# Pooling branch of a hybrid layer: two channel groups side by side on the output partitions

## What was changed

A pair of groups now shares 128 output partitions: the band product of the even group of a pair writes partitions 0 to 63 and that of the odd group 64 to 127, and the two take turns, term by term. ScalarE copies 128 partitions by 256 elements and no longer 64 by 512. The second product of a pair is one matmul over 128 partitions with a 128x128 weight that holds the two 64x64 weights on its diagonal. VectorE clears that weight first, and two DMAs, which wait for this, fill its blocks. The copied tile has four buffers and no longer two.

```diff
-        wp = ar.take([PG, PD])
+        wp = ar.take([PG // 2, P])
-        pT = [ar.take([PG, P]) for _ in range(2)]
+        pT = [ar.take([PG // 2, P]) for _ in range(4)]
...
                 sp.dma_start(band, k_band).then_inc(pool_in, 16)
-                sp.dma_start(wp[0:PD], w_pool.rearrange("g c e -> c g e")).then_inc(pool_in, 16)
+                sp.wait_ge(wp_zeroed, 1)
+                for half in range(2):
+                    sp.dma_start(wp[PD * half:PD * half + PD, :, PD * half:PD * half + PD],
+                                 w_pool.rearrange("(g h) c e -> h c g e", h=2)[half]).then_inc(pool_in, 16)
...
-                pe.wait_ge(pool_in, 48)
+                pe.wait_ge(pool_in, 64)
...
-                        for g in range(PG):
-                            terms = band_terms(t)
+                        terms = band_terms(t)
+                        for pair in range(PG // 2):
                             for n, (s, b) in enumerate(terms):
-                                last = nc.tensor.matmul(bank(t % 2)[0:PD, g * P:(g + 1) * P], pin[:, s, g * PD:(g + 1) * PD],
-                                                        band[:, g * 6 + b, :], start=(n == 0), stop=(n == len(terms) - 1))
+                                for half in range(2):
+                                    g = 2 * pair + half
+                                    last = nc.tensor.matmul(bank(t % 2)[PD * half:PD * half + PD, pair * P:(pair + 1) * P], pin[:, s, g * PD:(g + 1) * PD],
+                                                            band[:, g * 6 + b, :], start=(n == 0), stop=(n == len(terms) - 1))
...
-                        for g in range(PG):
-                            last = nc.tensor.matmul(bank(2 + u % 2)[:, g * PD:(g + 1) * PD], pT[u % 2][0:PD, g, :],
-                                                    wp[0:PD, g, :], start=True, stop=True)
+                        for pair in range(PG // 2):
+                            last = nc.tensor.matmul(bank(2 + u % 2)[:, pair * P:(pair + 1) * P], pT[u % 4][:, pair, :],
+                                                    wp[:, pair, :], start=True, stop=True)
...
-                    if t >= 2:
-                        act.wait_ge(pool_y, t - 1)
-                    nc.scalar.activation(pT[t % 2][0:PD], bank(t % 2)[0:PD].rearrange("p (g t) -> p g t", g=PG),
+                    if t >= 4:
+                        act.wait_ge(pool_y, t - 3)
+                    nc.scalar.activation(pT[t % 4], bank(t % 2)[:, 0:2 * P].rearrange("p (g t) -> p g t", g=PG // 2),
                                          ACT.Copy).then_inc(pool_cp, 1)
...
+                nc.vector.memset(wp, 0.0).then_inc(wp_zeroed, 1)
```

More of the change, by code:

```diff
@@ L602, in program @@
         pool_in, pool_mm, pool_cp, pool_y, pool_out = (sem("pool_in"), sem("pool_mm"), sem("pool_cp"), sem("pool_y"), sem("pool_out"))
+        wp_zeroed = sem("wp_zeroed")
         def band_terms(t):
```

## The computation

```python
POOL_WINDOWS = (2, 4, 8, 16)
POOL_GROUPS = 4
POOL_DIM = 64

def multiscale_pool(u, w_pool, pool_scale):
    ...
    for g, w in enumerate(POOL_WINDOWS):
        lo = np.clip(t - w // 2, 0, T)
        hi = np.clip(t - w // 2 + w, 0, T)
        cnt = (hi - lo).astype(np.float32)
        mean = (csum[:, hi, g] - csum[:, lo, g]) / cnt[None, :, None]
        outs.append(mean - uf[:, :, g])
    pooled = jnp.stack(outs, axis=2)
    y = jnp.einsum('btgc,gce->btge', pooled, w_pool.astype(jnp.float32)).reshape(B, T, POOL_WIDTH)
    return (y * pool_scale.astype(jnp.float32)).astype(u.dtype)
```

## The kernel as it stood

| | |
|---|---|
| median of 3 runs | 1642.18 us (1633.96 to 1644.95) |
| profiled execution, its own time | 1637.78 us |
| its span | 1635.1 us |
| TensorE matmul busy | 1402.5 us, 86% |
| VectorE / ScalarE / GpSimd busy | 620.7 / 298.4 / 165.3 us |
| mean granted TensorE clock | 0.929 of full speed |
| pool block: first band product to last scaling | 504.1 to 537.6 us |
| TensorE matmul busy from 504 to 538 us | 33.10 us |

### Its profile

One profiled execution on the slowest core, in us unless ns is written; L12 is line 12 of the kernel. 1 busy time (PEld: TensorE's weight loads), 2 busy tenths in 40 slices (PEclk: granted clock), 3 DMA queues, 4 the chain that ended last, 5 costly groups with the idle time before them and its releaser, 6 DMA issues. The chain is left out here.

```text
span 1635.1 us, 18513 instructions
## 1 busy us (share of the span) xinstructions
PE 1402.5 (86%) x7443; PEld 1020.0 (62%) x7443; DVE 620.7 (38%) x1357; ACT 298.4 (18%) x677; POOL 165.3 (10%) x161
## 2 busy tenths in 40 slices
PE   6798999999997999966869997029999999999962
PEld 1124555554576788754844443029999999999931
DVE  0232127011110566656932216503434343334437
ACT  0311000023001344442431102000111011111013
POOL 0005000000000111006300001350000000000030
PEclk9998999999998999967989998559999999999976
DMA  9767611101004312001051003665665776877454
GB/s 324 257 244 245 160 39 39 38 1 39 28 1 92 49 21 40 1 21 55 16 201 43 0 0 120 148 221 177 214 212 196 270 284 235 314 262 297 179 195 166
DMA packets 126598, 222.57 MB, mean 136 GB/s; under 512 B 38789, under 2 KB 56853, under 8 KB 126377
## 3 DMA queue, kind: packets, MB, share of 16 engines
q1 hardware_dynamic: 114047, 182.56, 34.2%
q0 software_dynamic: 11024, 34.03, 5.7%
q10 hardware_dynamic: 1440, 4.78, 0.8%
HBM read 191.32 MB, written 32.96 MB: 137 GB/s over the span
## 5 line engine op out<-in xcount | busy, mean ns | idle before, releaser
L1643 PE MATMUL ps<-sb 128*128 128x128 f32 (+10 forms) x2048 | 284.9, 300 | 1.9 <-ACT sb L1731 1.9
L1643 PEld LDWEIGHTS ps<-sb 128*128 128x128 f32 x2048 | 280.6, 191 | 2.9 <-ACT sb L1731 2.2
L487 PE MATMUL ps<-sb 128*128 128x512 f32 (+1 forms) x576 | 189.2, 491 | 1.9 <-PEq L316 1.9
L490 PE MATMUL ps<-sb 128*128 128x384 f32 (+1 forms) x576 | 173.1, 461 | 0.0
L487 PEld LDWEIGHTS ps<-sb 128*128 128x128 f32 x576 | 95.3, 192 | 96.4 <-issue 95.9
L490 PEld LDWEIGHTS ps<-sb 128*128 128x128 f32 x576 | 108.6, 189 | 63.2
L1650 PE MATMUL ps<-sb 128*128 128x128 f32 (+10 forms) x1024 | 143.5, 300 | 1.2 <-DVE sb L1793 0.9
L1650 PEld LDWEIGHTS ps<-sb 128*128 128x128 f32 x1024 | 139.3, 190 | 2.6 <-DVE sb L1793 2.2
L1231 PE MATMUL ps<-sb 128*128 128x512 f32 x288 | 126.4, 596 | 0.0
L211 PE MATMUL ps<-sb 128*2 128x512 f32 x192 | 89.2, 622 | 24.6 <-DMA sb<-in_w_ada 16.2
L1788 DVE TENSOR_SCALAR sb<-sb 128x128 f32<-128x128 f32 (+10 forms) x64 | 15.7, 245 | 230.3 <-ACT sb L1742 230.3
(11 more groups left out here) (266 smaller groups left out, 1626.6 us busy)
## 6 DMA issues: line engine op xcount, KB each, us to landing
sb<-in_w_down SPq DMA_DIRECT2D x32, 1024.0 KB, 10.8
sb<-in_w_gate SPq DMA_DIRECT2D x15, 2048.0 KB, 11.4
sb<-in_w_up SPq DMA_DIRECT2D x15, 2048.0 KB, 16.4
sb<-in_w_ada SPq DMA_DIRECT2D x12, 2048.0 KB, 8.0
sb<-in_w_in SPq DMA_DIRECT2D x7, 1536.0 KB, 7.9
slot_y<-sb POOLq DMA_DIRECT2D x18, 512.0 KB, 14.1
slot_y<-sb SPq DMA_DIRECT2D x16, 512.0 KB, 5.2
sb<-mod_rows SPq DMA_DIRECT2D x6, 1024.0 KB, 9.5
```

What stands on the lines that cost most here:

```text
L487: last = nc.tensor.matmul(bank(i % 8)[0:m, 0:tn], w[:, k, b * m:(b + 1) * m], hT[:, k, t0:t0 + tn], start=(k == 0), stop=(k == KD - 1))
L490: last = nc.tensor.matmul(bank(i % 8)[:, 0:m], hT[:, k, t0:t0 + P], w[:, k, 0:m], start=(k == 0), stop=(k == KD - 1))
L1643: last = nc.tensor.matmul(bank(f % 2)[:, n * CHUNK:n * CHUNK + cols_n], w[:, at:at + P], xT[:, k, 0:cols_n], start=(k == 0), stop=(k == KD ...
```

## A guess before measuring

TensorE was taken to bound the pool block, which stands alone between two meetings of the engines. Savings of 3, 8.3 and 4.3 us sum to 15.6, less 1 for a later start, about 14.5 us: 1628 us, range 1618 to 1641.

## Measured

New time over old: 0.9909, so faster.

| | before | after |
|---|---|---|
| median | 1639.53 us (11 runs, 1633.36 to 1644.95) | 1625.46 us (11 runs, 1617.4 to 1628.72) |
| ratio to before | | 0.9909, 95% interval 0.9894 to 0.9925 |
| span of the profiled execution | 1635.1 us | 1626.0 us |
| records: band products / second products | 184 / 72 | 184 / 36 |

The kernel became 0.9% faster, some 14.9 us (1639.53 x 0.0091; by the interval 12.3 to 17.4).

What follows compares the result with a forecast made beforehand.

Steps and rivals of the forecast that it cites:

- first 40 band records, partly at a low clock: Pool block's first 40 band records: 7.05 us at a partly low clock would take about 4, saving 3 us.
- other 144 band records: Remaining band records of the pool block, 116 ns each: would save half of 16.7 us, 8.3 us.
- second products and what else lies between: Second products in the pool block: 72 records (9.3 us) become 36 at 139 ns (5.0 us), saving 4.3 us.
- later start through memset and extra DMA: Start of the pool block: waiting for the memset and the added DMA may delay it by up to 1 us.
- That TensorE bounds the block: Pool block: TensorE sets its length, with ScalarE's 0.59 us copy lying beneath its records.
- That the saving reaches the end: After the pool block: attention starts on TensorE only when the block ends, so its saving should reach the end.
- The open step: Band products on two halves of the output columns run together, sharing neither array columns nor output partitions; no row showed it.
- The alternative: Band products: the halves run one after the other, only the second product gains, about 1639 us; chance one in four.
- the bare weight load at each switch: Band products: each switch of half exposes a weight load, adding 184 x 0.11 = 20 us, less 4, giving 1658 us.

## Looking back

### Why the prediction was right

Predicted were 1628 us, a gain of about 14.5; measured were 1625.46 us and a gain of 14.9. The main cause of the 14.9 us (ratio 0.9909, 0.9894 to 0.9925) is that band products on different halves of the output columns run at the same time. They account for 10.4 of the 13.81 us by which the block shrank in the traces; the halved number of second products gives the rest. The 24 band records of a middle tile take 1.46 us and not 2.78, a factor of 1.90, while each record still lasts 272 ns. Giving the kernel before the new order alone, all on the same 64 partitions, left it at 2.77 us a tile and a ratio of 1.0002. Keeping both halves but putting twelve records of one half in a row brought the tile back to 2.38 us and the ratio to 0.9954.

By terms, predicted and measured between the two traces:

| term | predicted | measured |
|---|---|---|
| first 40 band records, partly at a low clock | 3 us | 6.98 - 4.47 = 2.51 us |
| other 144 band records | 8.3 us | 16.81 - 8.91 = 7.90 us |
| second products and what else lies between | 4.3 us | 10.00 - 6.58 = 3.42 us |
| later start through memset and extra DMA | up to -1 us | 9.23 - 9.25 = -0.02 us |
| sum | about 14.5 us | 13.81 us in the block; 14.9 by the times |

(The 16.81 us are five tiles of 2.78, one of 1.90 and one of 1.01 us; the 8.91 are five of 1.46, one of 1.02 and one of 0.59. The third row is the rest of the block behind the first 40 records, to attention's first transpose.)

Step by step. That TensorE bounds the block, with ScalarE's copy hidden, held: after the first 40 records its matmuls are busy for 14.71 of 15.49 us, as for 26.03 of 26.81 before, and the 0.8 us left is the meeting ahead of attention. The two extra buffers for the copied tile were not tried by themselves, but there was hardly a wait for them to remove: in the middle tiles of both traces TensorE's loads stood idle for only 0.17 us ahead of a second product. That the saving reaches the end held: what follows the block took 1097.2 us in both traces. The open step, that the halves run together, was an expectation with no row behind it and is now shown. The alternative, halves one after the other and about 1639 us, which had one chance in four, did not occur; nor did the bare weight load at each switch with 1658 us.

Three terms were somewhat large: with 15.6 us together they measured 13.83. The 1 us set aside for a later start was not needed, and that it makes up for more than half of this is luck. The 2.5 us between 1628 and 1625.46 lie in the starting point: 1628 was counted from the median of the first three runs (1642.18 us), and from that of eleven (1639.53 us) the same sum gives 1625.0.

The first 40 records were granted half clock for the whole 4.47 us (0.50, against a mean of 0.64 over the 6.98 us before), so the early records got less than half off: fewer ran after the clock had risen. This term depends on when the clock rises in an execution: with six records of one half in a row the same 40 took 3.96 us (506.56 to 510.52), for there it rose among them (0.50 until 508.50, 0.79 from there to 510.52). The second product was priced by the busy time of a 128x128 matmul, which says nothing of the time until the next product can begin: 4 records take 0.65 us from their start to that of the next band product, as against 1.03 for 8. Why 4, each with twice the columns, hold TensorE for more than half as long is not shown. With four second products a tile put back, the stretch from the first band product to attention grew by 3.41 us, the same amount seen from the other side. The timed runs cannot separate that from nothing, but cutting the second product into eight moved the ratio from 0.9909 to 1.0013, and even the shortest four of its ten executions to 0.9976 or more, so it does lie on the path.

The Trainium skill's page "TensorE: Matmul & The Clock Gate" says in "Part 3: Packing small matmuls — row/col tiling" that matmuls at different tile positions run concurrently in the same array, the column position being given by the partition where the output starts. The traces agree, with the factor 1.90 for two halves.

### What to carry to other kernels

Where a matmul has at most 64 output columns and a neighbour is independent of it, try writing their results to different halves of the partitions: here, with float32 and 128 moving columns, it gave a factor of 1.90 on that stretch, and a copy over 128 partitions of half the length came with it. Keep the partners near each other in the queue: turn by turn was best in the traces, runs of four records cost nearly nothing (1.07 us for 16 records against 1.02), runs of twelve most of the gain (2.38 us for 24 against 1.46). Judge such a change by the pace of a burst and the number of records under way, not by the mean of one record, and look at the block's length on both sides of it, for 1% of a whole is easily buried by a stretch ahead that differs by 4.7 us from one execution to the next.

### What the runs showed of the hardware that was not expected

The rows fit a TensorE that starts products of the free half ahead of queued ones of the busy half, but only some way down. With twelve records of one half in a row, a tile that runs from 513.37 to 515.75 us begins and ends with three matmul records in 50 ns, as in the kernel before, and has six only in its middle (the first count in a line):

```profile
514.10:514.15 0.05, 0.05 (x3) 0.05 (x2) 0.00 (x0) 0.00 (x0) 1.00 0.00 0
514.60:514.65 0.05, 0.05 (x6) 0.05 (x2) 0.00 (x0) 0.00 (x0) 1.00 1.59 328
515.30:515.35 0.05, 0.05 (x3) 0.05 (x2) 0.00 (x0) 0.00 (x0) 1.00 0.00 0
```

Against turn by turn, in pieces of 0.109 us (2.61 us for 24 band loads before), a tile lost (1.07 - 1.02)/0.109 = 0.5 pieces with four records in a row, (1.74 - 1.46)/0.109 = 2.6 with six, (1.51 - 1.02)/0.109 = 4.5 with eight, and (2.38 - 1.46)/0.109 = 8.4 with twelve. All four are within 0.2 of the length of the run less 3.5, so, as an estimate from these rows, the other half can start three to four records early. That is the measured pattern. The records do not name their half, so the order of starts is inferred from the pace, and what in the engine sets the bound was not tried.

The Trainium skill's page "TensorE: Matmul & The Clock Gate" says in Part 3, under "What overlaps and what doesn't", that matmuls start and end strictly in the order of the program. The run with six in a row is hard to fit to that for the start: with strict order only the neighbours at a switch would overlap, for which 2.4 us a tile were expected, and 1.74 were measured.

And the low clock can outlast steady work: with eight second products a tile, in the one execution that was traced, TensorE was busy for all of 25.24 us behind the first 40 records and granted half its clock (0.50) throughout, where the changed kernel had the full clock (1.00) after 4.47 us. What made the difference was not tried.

--------

== WHAT IS NEEDED ==
Copy the stretch of the records above that runs from the line with "## The computation" through the line with "to 537.6 us |". Both end lines belong in the copy, and nothing else does.

== RESPONSE TO THIS EXERCISE ==
## The computation

```python
POOL_WINDOWS = (2, 4, 8, 16)
POOL_GROUPS = 4
POOL_DIM = 64

def multiscale_pool(u, w_pool, pool_scale):
    ...
    for g, w in enumerate(POOL_WINDOWS):
        lo = np.clip(t - w // 2, 0, T)
        hi = np.clip(t - w // 2 + w, 0, T)
        cnt = (hi - lo).astype(np.float32)
        mean = (csum[:, hi, g] - csum[:, lo, g]) / cnt[None, :, None]
        outs.append(mean - uf[:, :, g])
    pooled = jnp.stack(outs, axis=2)
    y = jnp.einsum('btgc,gce->btge', pooled, w_pool.astype(jnp.float32)).reshape(B, T, POOL_WIDTH)
    return (y * pool_scale.astype(jnp.float32)).astype(u.dtype)
```

## The kernel as it stood

| | |
|---|---|
| median of 3 runs | 1642.18 us (1633.96 to 1644.95) |
| profiled execution, its own time | 1637.78 us |
| its span | 1635.1 us |
| TensorE matmul busy | 1402.5 us, 86% |
| VectorE / ScalarE / GpSimd busy | 620.7 / 298.4 / 165.3 us |
| mean granted TensorE clock | 0.929 of full speed |
| pool block: first band product to last scaling | 504.1 to 537.6 us |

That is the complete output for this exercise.